Exercise objective: How does the data below read from its first line through the line containing "- Host: last"? Print those lines exactly.

Records from a data source:
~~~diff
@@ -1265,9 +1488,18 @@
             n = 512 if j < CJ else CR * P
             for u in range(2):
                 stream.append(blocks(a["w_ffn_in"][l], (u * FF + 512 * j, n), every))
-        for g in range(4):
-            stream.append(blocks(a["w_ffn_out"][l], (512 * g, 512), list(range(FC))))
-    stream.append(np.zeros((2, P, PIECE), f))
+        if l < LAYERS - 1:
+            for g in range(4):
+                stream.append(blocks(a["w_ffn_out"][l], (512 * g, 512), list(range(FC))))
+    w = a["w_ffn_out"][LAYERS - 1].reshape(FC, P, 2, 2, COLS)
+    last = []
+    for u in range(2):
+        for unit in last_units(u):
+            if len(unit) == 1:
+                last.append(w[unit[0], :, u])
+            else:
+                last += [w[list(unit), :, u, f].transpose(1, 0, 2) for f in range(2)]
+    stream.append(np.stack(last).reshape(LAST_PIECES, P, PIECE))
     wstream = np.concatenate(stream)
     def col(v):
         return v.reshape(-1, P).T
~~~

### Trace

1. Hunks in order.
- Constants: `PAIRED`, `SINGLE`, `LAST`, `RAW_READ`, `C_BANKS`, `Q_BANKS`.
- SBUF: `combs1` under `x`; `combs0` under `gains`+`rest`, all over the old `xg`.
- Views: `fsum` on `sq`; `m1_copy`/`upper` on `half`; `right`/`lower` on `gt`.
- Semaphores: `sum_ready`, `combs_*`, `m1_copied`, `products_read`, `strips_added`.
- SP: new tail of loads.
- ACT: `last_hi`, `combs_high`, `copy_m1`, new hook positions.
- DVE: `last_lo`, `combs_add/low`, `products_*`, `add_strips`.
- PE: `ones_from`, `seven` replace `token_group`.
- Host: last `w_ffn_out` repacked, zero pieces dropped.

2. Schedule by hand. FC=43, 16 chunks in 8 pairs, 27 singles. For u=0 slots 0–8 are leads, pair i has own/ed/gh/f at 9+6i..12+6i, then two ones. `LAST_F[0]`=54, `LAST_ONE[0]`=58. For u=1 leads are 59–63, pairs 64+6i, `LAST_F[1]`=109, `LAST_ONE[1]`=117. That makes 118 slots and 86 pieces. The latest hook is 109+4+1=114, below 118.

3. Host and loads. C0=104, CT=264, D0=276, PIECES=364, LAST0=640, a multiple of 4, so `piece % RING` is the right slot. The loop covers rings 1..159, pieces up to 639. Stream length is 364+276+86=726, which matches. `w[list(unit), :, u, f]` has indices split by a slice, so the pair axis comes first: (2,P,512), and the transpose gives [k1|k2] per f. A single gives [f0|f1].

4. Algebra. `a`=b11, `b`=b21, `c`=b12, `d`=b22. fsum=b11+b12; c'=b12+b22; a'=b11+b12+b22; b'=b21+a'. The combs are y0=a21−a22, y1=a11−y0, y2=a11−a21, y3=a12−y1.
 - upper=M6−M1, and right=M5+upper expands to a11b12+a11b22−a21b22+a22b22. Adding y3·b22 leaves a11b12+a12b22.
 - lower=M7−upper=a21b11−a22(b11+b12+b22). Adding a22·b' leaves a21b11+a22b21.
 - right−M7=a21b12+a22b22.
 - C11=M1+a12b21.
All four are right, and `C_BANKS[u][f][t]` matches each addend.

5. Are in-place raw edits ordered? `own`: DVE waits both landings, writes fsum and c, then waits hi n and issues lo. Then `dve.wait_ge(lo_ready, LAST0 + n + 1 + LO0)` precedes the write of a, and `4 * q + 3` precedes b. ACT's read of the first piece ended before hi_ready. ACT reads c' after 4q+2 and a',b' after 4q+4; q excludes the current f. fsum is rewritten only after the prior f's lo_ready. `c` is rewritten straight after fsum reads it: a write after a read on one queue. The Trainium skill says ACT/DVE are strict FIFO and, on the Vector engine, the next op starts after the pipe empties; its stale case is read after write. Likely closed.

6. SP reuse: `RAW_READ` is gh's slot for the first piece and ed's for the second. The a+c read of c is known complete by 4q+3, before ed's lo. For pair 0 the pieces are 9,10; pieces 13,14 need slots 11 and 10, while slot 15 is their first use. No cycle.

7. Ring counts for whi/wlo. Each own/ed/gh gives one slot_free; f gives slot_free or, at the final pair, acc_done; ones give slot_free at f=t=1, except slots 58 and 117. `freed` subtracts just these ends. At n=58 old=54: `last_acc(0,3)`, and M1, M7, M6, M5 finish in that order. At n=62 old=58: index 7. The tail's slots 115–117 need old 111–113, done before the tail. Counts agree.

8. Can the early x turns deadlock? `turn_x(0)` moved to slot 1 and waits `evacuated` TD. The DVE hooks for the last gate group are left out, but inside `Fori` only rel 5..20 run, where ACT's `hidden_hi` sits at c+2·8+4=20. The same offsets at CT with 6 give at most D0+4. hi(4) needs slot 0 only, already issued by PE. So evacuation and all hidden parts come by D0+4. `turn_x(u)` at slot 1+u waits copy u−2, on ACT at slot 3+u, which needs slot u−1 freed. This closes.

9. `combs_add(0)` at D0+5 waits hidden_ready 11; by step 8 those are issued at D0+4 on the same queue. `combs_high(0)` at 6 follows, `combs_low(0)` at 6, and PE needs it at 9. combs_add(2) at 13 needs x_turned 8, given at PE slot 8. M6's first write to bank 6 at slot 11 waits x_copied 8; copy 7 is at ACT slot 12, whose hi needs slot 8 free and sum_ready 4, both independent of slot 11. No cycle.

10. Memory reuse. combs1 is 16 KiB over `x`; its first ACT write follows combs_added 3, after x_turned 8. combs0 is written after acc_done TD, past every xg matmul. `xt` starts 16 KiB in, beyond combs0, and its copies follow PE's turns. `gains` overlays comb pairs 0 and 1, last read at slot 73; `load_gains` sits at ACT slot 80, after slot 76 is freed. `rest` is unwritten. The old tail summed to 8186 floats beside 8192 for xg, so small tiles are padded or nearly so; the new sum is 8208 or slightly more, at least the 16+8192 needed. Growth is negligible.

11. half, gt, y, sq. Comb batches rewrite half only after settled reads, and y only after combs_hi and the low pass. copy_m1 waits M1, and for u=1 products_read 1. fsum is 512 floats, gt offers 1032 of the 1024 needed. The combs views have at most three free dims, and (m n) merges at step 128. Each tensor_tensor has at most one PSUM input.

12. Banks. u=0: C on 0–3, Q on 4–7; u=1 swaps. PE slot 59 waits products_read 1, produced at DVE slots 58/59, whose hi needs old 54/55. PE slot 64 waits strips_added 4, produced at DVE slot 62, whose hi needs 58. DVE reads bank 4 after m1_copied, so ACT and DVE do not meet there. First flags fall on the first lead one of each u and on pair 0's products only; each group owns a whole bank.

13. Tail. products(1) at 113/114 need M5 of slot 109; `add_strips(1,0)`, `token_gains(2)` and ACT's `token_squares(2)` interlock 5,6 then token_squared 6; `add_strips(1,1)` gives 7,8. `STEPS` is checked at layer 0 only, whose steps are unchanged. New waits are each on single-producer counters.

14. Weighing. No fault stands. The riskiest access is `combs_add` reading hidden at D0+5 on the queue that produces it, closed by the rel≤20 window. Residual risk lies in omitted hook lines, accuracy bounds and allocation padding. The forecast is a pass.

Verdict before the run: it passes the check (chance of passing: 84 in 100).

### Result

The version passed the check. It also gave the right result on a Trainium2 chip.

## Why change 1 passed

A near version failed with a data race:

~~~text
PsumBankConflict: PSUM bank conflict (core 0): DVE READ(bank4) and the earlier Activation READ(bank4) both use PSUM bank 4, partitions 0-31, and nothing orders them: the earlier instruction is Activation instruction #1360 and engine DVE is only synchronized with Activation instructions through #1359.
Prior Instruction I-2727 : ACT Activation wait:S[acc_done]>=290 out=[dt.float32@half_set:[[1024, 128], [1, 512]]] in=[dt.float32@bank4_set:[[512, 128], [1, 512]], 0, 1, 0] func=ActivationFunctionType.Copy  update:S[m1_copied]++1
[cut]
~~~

Problem solution:
~~~diff
@@ -1265,9 +1488,18 @@
             n = 512 if j < CJ else CR * P
             for u in range(2):
                 stream.append(blocks(a["w_ffn_in"][l], (u * FF + 512 * j, n), every))
-        for g in range(4):
-            stream.append(blocks(a["w_ffn_out"][l], (512 * g, 512), list(range(FC))))
-    stream.append(np.zeros((2, P, PIECE), f))
+        if l < LAYERS - 1:
+            for g in range(4):
+                stream.append(blocks(a["w_ffn_out"][l], (512 * g, 512), list(range(FC))))
+    w = a["w_ffn_out"][LAYERS - 1].reshape(FC, P, 2, 2, COLS)
+    last = []
+    for u in range(2):
+        for unit in last_units(u):
+            if len(unit) == 1:
+                last.append(w[unit[0], :, u])
+            else:
+                last += [w[list(unit), :, u, f].transpose(1, 0, 2) for f in range(2)]
+    stream.append(np.stack(last).reshape(LAST_PIECES, P, PIECE))
     wstream = np.concatenate(stream)
     def col(v):
         return v.reshape(-1, P).T
~~~

### Trace

1. Hunks in order.
- Constants: `PAIRED`, `SINGLE`, `LAST`, `RAW_READ`, `C_BANKS`, `Q_BANKS`.
- SBUF: `combs1` under `x`; `combs0` under `gains`+`rest`, all over the old `xg`.
- Views: `fsum` on `sq`; `m1_copy`/`upper` on `half`; `right`/`lower` on `gt`.
- Semaphores: `sum_ready`, `combs_*`, `m1_copied`, `products_read`, `strips_added`.
- SP: new tail of loads.
- ACT: `last_hi`, `combs_high`, `copy_m1`, new hook positions.
- DVE: `last_lo`, `combs_add/low`, `products_*`, `add_strips`.
- PE: `ones_from`, `seven` replace `token_group`.
- Host: last `w_ffn_out` repacked, zero pieces dropped.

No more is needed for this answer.